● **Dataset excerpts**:

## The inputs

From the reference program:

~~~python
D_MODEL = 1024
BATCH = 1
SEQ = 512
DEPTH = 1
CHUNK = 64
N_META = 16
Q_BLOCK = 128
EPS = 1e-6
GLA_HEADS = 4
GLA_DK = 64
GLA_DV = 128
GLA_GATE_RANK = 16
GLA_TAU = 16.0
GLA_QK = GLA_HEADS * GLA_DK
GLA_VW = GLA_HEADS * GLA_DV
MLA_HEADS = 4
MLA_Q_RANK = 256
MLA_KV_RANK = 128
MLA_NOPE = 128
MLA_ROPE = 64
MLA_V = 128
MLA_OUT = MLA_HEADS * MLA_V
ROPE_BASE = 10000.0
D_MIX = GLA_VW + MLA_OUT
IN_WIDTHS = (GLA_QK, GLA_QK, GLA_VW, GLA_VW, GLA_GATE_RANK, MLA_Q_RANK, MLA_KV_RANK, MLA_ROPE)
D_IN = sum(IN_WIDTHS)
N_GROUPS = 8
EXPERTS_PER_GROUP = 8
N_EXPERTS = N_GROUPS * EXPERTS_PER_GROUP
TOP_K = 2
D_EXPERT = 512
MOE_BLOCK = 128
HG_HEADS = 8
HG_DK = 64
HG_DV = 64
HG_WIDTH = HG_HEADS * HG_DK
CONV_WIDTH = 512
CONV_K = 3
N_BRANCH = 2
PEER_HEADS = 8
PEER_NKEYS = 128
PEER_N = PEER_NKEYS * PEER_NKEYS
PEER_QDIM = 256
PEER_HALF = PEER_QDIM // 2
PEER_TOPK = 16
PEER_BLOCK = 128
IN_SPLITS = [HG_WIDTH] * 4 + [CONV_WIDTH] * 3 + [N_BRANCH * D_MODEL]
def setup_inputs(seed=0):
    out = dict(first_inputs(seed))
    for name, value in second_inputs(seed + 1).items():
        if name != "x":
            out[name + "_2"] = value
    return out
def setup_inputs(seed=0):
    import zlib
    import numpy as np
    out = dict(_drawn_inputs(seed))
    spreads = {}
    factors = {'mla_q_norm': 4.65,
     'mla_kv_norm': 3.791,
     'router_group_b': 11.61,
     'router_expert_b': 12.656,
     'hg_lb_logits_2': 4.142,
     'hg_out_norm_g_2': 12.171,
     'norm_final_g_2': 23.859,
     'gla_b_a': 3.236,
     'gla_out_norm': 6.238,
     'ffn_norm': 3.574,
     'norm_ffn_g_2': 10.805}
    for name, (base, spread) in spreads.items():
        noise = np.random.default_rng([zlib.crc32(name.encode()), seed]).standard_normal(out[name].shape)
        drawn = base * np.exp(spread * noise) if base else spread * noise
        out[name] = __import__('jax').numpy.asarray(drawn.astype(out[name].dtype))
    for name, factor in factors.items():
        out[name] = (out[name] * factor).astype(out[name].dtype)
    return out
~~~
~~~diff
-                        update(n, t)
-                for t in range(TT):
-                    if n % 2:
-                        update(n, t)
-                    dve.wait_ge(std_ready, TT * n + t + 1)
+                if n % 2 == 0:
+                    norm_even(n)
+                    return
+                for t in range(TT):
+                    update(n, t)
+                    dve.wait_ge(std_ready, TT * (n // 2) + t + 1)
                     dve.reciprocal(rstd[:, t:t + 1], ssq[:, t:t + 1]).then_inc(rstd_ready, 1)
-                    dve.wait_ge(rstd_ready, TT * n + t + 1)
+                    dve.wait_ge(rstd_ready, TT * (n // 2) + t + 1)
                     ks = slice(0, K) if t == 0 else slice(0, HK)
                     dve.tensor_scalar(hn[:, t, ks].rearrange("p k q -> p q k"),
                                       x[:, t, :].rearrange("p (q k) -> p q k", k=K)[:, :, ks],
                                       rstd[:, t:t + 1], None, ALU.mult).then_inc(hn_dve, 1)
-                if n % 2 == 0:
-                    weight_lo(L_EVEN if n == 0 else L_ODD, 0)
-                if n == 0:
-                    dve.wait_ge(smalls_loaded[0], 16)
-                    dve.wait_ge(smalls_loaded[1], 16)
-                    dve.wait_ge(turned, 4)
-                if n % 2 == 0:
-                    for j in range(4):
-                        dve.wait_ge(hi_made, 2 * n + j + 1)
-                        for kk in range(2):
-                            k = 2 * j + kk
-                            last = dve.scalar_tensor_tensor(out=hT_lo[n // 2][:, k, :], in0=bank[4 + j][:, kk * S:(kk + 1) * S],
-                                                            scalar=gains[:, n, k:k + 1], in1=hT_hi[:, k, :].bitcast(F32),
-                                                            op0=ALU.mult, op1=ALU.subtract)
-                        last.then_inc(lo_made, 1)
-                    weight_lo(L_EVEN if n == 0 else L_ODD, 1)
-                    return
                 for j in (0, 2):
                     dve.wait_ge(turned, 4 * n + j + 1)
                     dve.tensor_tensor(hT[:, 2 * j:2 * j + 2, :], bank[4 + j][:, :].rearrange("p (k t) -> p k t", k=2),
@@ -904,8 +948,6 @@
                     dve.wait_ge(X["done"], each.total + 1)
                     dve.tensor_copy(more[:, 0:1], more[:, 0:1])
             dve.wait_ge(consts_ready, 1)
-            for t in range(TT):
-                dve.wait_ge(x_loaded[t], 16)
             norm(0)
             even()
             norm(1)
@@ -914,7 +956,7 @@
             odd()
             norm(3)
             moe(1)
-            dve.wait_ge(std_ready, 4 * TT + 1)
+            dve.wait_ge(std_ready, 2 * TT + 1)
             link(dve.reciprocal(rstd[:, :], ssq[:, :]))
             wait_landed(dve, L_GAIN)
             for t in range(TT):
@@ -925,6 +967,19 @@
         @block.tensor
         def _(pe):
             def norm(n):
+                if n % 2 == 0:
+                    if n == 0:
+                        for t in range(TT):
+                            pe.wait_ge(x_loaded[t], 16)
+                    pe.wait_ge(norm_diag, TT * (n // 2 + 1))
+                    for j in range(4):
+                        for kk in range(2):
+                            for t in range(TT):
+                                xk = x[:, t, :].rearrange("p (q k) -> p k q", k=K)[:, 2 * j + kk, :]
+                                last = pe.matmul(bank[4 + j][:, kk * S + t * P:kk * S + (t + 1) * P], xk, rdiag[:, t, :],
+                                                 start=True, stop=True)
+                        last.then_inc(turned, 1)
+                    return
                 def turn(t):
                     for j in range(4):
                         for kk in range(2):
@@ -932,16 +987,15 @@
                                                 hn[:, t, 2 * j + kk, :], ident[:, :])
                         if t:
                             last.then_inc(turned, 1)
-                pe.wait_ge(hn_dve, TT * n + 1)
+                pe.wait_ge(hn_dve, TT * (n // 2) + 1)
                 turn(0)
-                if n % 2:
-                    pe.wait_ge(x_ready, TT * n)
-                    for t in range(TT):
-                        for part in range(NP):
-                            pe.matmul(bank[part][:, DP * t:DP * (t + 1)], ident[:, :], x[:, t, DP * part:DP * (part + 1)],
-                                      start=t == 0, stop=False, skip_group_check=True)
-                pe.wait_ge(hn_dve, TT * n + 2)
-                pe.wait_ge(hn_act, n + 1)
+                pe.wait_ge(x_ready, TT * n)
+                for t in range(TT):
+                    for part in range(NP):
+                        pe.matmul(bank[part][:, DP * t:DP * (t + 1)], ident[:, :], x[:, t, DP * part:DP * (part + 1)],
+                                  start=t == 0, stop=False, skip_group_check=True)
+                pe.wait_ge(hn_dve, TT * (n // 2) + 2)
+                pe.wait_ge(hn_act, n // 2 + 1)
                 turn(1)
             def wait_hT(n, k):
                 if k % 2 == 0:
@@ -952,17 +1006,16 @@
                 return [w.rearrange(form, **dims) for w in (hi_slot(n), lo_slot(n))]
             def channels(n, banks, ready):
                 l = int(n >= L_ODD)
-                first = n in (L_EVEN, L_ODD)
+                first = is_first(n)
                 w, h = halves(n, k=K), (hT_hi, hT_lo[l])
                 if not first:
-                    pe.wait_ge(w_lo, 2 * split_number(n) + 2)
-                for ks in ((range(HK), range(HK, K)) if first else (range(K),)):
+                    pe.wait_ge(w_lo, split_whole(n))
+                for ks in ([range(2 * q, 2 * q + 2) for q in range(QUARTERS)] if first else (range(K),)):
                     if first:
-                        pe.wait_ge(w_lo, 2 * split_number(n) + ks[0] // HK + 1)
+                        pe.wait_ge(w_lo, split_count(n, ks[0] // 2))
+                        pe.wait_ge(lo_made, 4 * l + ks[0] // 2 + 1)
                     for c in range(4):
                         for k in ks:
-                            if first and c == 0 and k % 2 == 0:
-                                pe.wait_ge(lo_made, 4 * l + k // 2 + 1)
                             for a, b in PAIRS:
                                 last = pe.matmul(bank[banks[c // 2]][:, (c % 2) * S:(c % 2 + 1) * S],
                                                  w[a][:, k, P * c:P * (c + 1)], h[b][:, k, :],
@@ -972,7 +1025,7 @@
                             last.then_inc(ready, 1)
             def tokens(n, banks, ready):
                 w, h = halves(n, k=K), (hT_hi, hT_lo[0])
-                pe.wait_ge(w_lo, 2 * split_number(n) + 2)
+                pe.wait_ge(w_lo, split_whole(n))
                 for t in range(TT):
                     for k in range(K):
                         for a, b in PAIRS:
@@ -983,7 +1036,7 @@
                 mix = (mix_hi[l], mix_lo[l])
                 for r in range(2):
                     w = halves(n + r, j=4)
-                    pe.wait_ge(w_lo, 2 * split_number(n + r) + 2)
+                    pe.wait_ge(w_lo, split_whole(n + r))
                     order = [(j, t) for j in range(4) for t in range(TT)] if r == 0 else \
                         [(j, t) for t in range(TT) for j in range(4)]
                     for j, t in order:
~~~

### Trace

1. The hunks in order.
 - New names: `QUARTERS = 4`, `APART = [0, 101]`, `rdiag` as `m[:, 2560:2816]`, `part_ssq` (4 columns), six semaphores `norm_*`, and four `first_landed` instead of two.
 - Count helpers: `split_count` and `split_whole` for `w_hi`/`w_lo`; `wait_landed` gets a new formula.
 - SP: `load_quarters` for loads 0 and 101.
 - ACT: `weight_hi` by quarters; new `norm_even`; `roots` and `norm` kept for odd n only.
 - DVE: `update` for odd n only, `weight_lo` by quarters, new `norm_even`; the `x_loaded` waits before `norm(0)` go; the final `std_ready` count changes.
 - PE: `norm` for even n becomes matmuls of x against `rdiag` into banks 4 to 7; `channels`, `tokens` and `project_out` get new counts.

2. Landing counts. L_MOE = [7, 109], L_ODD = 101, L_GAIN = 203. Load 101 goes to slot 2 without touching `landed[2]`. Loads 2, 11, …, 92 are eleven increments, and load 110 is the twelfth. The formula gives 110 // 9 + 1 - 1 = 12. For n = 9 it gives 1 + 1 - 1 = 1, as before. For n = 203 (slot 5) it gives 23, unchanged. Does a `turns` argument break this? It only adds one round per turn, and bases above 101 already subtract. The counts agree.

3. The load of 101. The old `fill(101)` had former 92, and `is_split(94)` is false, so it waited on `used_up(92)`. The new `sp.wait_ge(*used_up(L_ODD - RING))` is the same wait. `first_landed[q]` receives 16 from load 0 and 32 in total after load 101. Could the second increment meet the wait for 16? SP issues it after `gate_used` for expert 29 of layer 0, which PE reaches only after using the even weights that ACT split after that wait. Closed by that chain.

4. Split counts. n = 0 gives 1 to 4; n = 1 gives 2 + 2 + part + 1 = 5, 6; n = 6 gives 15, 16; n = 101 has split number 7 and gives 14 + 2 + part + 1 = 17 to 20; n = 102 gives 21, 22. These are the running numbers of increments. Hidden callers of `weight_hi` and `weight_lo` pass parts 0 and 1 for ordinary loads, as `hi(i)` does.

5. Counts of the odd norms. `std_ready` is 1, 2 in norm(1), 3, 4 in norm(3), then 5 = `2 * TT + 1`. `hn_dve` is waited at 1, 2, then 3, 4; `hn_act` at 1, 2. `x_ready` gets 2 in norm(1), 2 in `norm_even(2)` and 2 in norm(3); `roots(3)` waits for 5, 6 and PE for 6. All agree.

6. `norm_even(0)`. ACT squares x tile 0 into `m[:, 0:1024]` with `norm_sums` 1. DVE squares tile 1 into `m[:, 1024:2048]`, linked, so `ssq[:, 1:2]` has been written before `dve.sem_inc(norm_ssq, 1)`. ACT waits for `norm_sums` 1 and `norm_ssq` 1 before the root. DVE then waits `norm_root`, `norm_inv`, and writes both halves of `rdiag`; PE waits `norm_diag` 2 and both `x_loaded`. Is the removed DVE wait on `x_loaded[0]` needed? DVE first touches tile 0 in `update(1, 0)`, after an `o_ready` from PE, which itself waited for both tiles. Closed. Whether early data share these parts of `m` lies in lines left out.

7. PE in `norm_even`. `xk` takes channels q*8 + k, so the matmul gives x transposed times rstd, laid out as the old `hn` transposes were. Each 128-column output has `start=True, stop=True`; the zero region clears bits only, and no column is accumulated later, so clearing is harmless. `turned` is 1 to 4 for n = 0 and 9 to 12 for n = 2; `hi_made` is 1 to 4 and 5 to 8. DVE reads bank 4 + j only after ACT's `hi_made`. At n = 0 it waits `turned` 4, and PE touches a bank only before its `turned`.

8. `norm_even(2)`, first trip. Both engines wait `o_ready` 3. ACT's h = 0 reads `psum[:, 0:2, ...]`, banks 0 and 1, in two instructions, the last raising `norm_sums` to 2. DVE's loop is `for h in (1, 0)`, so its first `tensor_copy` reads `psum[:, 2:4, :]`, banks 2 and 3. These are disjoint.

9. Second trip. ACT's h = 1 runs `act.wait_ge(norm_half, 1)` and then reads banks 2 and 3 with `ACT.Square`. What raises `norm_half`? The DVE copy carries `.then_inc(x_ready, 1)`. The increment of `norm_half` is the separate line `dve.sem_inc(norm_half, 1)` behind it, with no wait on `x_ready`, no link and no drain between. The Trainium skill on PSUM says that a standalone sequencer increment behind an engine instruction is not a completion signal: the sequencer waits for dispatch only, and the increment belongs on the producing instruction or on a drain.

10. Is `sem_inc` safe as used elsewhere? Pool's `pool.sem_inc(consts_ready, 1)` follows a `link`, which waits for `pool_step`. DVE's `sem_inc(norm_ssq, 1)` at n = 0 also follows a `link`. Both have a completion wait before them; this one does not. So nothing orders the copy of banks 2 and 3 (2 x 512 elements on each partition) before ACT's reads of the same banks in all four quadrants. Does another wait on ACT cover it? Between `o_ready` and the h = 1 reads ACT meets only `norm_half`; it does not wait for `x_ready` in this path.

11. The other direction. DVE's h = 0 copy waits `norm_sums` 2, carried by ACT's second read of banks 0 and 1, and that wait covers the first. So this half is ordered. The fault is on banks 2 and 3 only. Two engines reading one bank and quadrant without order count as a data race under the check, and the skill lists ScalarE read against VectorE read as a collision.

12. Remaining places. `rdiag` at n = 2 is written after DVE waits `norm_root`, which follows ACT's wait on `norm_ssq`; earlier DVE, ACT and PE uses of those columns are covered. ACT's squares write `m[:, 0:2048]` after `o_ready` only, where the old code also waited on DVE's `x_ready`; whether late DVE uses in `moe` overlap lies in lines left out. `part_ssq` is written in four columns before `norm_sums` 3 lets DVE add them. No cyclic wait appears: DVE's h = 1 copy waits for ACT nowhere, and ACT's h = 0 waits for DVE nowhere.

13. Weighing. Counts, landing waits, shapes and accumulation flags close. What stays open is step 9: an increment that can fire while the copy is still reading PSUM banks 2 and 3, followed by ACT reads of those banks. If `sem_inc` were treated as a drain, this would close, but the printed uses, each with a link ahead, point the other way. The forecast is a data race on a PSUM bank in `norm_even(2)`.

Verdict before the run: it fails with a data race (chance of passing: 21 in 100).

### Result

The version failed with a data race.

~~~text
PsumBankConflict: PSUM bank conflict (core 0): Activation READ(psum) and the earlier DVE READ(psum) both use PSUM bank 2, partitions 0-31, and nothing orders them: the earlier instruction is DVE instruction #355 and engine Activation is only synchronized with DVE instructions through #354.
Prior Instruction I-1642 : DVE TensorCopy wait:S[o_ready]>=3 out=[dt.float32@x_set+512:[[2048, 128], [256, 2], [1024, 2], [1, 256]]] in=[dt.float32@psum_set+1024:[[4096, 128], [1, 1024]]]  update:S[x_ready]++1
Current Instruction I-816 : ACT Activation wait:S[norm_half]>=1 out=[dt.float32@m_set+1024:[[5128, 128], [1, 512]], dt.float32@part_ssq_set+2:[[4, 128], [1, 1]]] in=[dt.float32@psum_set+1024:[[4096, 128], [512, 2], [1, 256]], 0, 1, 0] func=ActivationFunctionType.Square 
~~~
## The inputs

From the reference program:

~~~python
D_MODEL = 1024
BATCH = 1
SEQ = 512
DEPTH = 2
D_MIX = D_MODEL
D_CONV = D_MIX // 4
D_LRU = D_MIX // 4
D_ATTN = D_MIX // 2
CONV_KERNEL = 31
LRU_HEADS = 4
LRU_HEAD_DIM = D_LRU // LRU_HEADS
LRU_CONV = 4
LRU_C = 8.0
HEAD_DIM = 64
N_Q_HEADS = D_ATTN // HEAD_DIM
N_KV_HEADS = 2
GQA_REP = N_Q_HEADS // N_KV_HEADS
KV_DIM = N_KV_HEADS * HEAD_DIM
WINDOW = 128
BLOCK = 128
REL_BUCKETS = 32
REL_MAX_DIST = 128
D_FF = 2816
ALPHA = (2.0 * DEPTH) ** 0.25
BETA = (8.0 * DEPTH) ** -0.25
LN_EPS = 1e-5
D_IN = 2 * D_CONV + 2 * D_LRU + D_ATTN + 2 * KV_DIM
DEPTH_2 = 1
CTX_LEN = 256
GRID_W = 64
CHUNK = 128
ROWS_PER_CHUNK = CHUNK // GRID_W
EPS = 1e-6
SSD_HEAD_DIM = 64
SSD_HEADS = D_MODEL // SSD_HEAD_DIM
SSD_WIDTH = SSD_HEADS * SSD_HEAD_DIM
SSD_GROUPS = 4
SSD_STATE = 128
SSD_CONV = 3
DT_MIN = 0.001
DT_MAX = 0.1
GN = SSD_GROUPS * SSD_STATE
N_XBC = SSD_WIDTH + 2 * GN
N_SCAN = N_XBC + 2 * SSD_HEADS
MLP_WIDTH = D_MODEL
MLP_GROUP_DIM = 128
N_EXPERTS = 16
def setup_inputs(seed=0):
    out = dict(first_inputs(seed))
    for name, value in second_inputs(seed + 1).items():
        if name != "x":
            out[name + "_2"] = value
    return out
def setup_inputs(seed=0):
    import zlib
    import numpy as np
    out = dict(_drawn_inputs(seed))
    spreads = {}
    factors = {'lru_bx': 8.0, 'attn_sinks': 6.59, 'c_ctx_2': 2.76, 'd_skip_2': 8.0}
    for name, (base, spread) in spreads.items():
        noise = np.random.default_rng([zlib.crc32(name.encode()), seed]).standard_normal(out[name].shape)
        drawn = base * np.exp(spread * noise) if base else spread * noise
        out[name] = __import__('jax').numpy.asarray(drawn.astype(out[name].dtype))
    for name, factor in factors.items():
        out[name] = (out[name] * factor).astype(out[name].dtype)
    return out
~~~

● **Instructions to follow**: Out of the entries above, write out only the lines between the line holding "9. Second trip." and the line holding "12. Remaining places.", inclusive, each exactly as given.

● **Exercise result**:
9. Second trip. ACT's h = 1 runs `act.wait_ge(norm_half, 1)` and then reads banks 2 and 3 with `ACT.Square`. What raises `norm_half`? The DVE copy carries `.then_inc(x_ready, 1)`. The increment of `norm_half` is the separate line `dve.sem_inc(norm_half, 1)` behind it, with no wait on `x_ready`, no link and no drain between. The Trainium skill on PSUM says that a standalone sequencer increment behind an engine instruction is not a completion signal: the sequencer waits for dispatch only, and the increment belongs on the producing instruction or on a drain.

10. Is `sem_inc` safe as used elsewhere? Pool's `pool.sem_inc(consts_ready, 1)` follows a `link`, which waits for `pool_step`. DVE's `sem_inc(norm_ssq, 1)` at n = 0 also follows a `link`. Both have a completion wait before them; this one does not. So nothing orders the copy of banks 2 and 3 (2 x 512 elements on each partition) before ACT's reads of the same banks in all four quadrants. Does another wait on ACT cover it? Between `o_ready` and the h = 1 reads ACT meets only `norm_half`; it does not wait for `x_ready` in this path.

11. The other direction. DVE's h = 0 copy waits `norm_sums` 2, carried by ACT's second read of banks 0 and 1, and that wait covers the first. So this half is ordered. The fault is on banks 2 and 3 only. Two engines reading one bank and quadrant without order count as a data race under the check, and the skill lists ScalarE read against VectorE read as a collision.

12. Remaining places. `rdiag` at n = 2 is written after DVE waits `norm_root`, which follows ACT's wait on `norm_ssq`; earlier DVE, ACT and PE uses of those columns are covered. ACT's squares write `m[:, 0:2048]` after `o_ready` only, where the old code also waited on DVE's `x_ready`; whether late DVE uses in `moe` overlap lies in lines left out. `part_ssq` is written in four columns before `norm_sums` 3 lets DVE add them. No cyclic wait appears: DVE's h = 1 copy waits for ACT nowhere, and ACT's h = 0 waits for DVE nowhere.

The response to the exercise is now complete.